Only the lines below between the ones containing "and after it." and "at exactly 1,046,528.", inclusive, are to be reproduced, each exactly as it stands.

** Opening DATA SHOWN block **

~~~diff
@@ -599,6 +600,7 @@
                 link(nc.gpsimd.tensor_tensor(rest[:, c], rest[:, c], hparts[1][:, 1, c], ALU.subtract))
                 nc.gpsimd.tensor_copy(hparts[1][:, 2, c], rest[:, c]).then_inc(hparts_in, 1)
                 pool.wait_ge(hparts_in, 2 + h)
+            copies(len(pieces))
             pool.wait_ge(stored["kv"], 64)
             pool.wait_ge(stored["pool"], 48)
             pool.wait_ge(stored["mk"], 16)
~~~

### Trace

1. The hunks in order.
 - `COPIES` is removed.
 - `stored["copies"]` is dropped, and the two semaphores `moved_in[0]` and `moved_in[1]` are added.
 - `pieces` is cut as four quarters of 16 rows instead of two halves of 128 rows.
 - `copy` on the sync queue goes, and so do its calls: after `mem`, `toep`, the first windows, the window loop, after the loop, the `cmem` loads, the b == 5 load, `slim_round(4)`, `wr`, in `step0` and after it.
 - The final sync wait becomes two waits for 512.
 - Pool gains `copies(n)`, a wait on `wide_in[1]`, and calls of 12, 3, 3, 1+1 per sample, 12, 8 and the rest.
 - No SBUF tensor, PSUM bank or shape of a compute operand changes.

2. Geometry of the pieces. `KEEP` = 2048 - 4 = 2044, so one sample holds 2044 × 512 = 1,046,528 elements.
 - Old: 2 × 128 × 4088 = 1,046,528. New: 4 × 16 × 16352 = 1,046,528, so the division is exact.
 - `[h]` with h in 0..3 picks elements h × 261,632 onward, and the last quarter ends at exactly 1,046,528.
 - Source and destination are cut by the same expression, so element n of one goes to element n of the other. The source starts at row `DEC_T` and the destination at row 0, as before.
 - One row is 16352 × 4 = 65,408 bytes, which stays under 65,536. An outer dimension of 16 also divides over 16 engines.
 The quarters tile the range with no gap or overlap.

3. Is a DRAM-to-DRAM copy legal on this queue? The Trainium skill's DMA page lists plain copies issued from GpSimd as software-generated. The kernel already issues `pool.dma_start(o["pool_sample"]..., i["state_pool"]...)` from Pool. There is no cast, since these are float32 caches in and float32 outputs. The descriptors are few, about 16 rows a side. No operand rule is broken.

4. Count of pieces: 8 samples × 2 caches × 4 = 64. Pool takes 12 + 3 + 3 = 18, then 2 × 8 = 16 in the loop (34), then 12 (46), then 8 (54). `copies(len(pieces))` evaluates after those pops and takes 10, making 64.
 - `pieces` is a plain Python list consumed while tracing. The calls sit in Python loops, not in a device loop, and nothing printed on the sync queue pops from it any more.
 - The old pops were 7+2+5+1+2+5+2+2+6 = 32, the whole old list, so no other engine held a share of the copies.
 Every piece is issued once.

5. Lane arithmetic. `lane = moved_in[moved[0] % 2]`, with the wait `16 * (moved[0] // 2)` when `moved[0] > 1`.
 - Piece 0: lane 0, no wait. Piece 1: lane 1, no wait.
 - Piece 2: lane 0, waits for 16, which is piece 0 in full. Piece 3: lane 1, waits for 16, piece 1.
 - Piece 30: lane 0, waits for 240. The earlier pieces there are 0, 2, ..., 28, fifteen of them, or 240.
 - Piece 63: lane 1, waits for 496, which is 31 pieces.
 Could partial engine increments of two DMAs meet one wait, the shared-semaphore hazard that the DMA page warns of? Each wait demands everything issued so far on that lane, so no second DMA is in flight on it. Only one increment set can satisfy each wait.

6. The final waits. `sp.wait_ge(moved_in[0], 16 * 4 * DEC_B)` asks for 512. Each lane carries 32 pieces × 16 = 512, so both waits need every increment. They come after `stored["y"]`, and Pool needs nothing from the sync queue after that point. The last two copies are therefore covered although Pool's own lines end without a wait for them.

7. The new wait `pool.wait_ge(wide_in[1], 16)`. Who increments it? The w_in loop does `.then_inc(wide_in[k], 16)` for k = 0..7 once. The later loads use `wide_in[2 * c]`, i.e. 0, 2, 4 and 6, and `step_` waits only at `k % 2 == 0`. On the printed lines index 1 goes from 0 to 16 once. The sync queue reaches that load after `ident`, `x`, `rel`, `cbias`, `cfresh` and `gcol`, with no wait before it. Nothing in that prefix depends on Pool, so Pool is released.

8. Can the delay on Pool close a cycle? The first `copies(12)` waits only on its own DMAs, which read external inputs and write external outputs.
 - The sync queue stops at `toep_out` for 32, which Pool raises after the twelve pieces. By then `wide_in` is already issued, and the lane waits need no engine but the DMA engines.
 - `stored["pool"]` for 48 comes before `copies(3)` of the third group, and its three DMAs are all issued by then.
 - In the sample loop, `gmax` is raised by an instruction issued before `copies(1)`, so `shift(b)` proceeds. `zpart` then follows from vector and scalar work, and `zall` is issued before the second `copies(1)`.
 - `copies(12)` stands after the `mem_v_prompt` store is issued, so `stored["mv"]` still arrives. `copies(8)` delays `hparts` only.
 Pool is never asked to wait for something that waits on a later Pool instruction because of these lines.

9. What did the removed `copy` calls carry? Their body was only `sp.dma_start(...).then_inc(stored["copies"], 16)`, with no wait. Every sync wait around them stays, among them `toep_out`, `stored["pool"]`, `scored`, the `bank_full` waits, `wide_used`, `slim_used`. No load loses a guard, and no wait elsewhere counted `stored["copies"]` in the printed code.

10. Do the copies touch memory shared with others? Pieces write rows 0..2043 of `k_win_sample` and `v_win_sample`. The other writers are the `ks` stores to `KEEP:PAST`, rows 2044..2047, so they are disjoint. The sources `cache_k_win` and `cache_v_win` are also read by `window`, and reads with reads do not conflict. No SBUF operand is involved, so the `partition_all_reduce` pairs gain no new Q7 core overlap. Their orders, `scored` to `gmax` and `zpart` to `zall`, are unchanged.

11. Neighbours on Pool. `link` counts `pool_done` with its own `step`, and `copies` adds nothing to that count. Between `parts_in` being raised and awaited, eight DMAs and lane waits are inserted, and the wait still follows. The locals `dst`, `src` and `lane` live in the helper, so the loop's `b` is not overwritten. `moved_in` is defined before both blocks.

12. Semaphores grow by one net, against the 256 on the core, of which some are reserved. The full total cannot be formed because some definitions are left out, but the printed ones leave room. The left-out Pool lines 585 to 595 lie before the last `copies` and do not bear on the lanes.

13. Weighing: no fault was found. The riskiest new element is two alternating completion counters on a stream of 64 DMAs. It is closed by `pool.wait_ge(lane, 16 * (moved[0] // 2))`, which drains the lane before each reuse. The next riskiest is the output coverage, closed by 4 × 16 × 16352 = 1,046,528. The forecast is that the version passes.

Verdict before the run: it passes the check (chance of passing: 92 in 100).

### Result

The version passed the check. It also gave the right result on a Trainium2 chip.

** Closing DATA SHOWN block **

SOLUTION TO THIS EXERCISE:
 - `copy` on the sync queue goes, and so do its calls: after `mem`, `toep`, the first windows, the window loop, after the loop, the `cmem` loads, the b == 5 load, `slim_round(4)`, `wr`, in `step0` and after it.
 - The final sync wait becomes two waits for 512.
 - Pool gains `copies(n)`, a wait on `wide_in[1]`, and calls of 12, 3, 3, 1+1 per sample, 12, 8 and the rest.
 - No SBUF tensor, PSUM bank or shape of a compute operand changes.

2. Geometry of the pieces. `KEEP` = 2048 - 4 = 2044, so one sample holds 2044 × 512 = 1,046,528 elements.
 - Old: 2 × 128 × 4088 = 1,046,528. New: 4 × 16 × 16352 = 1,046,528, so the division is exact.
 - `[h]` with h in 0..3 picks elements h × 261,632 onward, and the last quarter ends at exactly 1,046,528.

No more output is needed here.